- WHAT IS BEING ASKED
Go through the entries below, tally each line with the string "True", and give the final number by itself.

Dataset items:
· · · · ·
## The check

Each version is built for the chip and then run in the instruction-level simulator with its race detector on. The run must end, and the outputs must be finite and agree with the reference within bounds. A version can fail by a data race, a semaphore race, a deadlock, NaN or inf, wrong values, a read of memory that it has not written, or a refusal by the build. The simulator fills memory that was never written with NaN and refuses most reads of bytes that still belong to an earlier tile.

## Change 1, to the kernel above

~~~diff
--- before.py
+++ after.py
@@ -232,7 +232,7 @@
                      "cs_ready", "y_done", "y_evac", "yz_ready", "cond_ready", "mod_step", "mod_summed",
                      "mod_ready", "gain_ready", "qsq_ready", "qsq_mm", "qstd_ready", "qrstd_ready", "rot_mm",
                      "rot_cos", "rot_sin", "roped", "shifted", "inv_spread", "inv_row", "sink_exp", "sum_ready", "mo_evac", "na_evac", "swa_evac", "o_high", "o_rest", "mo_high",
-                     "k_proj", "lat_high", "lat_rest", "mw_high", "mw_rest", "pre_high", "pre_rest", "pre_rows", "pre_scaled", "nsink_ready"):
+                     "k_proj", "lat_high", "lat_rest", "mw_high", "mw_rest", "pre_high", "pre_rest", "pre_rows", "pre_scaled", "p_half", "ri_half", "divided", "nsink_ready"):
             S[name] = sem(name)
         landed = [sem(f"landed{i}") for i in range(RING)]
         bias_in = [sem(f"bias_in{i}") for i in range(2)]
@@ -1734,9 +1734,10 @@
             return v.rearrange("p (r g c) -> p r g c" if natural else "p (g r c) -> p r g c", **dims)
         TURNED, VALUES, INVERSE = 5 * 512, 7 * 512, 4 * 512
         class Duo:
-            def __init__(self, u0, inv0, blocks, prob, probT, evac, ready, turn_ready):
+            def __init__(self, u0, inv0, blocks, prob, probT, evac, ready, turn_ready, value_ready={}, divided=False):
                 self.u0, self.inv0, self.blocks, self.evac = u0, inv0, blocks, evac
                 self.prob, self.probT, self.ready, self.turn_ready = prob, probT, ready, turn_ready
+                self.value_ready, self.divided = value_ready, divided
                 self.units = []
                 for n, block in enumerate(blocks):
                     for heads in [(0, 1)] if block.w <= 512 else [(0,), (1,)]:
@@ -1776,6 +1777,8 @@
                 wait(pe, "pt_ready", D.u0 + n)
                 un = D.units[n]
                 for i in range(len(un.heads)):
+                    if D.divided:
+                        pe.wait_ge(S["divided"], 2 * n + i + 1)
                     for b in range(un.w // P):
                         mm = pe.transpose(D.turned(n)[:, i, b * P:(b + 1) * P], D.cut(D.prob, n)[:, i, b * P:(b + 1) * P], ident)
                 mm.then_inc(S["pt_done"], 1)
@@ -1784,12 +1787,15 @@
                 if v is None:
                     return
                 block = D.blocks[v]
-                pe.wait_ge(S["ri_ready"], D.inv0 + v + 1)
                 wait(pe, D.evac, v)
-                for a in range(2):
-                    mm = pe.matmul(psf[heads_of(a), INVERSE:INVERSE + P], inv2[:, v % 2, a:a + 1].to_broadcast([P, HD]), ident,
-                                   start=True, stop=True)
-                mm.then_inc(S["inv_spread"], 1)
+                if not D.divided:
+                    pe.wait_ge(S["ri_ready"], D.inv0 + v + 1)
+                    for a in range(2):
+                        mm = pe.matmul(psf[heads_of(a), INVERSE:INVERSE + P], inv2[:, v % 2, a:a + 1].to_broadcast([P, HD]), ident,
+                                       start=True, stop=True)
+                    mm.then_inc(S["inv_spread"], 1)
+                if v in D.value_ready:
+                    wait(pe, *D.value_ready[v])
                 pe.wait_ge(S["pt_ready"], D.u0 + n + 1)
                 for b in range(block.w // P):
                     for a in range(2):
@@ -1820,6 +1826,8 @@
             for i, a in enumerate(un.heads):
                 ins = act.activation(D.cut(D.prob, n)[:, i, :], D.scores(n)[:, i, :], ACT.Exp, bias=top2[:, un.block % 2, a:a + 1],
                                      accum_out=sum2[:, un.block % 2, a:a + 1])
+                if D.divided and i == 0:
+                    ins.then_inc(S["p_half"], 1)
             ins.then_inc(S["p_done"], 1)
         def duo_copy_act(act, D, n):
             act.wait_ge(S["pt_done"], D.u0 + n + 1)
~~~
· · · · ·
- EXERCISE ANSWER
2